Count the lines in the records below that contain the word "uses", and give only that number.

Top of Data provided

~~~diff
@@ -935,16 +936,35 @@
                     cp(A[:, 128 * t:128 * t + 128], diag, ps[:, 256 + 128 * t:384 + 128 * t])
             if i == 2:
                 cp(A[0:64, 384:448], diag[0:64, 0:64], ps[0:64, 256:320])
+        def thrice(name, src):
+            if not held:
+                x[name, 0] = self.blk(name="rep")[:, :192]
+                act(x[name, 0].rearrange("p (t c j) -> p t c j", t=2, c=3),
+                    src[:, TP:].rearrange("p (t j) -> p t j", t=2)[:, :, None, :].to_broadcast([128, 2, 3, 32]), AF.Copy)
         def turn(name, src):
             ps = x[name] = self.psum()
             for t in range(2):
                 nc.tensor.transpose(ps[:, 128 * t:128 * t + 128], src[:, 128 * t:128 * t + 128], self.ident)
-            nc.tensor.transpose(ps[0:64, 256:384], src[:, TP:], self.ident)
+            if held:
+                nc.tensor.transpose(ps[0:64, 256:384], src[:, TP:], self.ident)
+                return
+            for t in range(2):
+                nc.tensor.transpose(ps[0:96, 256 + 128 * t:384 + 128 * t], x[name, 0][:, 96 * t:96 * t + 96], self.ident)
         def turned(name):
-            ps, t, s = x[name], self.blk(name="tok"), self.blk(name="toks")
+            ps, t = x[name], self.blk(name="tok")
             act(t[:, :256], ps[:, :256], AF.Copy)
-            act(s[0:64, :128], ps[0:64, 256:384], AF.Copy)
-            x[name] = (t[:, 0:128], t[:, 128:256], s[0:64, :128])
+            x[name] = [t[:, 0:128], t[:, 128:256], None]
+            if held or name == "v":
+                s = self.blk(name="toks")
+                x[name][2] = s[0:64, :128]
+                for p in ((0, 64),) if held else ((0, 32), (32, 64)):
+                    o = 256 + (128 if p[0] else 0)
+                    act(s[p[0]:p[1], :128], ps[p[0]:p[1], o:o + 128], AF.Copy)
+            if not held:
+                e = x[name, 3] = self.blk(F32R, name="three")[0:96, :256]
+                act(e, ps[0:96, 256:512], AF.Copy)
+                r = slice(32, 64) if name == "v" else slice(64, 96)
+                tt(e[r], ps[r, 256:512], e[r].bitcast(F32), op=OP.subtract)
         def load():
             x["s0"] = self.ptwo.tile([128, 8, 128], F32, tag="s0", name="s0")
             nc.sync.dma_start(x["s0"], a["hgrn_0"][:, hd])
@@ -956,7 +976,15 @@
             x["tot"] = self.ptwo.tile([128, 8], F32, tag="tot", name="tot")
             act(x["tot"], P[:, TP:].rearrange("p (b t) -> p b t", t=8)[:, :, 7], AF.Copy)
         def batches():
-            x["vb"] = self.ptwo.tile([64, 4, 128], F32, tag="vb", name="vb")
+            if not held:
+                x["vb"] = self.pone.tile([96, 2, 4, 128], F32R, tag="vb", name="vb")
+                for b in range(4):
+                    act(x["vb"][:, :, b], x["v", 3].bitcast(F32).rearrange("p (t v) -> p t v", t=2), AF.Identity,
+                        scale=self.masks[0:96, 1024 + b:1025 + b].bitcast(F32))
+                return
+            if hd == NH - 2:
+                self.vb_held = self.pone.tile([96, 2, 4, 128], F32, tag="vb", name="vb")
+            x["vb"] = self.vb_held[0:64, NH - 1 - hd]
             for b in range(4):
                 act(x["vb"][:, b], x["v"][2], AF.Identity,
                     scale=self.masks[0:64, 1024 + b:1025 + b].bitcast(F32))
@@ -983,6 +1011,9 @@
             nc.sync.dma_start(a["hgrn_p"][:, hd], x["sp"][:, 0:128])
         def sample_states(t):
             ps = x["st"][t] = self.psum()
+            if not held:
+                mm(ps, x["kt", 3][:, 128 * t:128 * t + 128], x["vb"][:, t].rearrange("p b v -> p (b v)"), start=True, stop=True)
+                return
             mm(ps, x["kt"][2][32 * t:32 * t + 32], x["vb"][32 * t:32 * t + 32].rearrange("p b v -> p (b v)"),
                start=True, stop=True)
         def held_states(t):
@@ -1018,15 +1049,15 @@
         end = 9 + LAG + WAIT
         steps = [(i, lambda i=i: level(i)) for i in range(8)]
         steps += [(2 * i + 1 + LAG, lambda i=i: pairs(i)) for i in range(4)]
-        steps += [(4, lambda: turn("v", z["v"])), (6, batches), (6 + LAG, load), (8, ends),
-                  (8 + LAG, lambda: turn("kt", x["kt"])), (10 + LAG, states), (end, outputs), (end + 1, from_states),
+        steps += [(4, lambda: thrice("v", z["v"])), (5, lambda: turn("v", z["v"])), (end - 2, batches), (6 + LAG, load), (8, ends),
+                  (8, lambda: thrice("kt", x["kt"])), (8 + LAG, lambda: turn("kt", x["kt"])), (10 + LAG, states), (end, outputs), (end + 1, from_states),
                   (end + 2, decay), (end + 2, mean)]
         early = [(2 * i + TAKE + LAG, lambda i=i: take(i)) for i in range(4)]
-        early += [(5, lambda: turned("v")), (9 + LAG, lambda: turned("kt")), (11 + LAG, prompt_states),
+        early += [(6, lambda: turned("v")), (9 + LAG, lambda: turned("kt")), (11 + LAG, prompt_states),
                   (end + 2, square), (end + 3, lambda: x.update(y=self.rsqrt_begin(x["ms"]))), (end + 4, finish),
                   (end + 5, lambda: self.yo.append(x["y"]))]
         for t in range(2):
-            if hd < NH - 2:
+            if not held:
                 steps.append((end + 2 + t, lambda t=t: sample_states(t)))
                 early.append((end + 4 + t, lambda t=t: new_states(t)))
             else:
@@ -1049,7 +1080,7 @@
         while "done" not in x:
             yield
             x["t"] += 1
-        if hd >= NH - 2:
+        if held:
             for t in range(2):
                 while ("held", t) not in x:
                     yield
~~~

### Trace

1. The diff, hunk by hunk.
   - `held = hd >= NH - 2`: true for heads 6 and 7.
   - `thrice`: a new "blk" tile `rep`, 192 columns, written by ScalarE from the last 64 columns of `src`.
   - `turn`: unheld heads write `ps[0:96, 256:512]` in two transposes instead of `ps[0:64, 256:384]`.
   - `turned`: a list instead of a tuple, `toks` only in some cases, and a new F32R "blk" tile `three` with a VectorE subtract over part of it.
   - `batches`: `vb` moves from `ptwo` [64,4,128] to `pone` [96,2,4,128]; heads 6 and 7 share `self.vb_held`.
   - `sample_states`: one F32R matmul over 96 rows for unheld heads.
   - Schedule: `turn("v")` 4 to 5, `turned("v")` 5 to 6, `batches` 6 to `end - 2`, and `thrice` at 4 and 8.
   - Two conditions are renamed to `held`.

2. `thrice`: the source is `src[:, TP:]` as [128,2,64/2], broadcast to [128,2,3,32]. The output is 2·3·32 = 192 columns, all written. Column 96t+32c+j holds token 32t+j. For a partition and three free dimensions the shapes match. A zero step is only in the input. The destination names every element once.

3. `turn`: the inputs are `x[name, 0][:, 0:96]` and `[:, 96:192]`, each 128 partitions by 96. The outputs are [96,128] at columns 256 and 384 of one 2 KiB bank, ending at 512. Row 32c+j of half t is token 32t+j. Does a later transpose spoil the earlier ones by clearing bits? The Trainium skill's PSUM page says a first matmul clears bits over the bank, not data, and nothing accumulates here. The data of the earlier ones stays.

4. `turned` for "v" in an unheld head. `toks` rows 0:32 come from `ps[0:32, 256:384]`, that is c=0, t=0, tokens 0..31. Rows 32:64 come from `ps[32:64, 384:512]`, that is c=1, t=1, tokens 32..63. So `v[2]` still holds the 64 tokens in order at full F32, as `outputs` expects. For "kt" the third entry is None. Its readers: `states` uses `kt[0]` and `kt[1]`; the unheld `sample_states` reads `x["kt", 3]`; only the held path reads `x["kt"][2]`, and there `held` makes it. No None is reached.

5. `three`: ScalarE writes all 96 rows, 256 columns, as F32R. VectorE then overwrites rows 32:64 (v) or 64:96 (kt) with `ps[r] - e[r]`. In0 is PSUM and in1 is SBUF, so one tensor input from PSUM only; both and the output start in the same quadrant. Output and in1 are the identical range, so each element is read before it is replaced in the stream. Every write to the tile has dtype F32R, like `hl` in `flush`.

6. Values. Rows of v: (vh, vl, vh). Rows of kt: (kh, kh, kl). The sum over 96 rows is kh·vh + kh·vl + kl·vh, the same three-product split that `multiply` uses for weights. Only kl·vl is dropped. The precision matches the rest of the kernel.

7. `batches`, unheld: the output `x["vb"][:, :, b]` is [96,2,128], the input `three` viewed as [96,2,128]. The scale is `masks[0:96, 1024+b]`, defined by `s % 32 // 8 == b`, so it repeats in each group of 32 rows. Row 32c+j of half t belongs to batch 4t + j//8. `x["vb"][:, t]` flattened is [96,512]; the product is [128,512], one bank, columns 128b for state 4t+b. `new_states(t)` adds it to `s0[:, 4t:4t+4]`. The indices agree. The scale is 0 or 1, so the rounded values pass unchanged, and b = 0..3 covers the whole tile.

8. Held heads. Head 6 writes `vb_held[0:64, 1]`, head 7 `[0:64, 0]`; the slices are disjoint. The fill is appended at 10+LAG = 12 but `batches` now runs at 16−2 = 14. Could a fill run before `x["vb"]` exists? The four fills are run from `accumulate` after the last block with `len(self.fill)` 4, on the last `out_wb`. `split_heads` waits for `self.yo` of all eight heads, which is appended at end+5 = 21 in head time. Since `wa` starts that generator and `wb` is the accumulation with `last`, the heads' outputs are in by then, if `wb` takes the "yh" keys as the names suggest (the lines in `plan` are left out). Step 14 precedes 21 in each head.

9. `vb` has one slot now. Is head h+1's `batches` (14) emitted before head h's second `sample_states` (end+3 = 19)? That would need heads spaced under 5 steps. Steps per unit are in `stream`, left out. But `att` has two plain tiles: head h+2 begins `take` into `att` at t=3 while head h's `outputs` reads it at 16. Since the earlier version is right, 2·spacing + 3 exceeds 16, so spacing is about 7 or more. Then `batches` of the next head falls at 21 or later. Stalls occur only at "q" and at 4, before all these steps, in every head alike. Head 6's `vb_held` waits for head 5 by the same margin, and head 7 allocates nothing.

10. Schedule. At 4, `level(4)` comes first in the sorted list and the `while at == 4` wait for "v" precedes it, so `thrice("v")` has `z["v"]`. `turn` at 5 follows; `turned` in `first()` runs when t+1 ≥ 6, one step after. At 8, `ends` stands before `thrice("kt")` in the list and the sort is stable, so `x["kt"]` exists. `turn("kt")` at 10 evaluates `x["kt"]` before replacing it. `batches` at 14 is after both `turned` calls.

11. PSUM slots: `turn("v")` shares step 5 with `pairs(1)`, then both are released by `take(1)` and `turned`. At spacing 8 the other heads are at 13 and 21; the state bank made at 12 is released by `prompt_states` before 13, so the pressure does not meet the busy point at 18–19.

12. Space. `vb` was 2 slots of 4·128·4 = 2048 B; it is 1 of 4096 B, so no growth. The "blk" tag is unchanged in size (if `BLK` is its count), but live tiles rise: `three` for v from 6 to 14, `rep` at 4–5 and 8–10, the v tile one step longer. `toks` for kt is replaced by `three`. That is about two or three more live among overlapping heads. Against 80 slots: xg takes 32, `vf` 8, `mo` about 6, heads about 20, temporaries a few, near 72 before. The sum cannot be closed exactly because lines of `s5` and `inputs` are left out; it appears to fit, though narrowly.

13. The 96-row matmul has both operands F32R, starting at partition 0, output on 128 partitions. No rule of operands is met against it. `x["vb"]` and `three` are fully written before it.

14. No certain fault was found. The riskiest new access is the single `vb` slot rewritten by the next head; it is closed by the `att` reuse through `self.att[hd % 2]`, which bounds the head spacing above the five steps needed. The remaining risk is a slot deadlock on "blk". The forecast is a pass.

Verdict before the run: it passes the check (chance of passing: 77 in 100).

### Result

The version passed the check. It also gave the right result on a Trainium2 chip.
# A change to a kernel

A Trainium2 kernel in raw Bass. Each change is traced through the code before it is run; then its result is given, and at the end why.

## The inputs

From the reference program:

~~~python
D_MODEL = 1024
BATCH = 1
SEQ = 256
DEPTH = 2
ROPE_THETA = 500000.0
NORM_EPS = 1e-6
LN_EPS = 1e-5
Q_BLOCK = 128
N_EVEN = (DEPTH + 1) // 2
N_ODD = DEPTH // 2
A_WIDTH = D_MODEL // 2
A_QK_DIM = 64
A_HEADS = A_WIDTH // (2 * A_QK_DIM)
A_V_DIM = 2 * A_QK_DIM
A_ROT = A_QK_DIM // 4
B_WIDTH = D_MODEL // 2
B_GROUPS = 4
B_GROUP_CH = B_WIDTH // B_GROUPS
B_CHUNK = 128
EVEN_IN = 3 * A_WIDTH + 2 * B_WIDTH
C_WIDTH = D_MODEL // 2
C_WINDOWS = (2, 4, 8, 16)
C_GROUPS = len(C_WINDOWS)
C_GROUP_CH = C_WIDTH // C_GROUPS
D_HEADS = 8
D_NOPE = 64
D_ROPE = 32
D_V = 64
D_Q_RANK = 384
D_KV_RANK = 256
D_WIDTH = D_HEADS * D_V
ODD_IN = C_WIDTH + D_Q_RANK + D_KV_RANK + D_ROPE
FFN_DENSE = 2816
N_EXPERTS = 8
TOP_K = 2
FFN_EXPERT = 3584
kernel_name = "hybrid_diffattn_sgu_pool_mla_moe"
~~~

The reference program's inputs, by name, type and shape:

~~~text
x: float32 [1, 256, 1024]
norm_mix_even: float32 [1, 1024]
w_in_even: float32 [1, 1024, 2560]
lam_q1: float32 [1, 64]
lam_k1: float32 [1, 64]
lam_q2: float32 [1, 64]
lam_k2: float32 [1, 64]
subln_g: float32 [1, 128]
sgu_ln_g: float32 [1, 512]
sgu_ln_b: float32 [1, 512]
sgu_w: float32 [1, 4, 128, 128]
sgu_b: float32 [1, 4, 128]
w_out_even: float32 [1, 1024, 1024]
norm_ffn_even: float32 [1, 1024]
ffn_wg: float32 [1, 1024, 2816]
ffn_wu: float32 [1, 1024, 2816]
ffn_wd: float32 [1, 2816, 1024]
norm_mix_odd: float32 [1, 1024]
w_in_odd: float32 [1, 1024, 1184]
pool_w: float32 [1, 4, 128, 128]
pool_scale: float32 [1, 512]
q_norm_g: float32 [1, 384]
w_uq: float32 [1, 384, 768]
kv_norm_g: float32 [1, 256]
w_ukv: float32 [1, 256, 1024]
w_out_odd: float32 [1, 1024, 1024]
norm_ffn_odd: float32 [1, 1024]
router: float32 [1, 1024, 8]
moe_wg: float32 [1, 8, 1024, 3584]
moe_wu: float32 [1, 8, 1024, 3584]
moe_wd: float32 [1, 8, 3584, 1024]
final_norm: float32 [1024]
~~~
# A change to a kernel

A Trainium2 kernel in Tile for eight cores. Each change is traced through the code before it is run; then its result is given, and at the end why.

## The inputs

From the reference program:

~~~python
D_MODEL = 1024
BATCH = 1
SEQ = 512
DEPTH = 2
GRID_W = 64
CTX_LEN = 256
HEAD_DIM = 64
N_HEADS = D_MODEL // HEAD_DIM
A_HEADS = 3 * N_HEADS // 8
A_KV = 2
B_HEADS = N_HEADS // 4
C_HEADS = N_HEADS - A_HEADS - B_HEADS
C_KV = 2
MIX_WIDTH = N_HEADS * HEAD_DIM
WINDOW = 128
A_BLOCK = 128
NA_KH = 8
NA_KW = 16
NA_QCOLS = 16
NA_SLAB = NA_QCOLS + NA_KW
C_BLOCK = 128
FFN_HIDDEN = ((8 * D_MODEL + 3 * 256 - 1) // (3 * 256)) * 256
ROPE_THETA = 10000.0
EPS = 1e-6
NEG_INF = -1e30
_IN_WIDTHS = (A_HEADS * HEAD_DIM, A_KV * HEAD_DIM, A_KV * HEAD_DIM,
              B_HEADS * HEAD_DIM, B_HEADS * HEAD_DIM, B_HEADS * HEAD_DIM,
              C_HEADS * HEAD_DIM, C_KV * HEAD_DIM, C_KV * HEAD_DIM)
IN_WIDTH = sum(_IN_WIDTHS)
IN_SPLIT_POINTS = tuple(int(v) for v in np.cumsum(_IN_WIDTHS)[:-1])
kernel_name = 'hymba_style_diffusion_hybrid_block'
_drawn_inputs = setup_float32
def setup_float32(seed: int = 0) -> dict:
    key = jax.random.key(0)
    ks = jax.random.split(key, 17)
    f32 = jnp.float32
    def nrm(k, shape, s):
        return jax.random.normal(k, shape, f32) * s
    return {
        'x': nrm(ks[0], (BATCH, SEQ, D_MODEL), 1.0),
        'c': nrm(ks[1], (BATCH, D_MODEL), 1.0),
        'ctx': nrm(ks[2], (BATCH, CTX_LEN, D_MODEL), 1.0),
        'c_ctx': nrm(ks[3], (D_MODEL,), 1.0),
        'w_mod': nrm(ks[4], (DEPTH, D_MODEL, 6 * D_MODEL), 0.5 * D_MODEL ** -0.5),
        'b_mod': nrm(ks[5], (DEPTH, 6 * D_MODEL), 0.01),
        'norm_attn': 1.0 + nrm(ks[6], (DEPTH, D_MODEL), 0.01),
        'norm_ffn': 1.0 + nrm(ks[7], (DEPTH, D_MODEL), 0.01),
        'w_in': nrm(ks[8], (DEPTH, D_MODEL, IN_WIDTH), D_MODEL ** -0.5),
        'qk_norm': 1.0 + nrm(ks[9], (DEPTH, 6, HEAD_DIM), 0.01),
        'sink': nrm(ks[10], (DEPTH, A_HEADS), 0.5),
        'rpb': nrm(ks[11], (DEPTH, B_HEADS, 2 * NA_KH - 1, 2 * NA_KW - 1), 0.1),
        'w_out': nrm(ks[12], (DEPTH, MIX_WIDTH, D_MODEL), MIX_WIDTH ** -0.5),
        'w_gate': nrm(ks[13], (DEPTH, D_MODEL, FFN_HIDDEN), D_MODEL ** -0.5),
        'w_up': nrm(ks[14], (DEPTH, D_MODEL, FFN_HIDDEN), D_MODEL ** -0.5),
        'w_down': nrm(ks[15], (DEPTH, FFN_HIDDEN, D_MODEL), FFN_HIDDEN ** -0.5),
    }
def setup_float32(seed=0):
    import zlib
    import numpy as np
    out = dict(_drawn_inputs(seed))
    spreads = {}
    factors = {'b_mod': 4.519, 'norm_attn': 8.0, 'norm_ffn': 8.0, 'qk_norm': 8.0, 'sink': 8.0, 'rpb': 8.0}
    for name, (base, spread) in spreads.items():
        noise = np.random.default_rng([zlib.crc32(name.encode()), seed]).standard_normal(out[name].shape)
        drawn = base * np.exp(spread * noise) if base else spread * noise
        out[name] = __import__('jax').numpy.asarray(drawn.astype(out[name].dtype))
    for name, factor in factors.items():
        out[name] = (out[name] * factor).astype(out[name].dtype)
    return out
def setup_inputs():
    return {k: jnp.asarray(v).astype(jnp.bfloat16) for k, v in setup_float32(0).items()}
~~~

Bottom of Data provided

▸ Answer to this task
2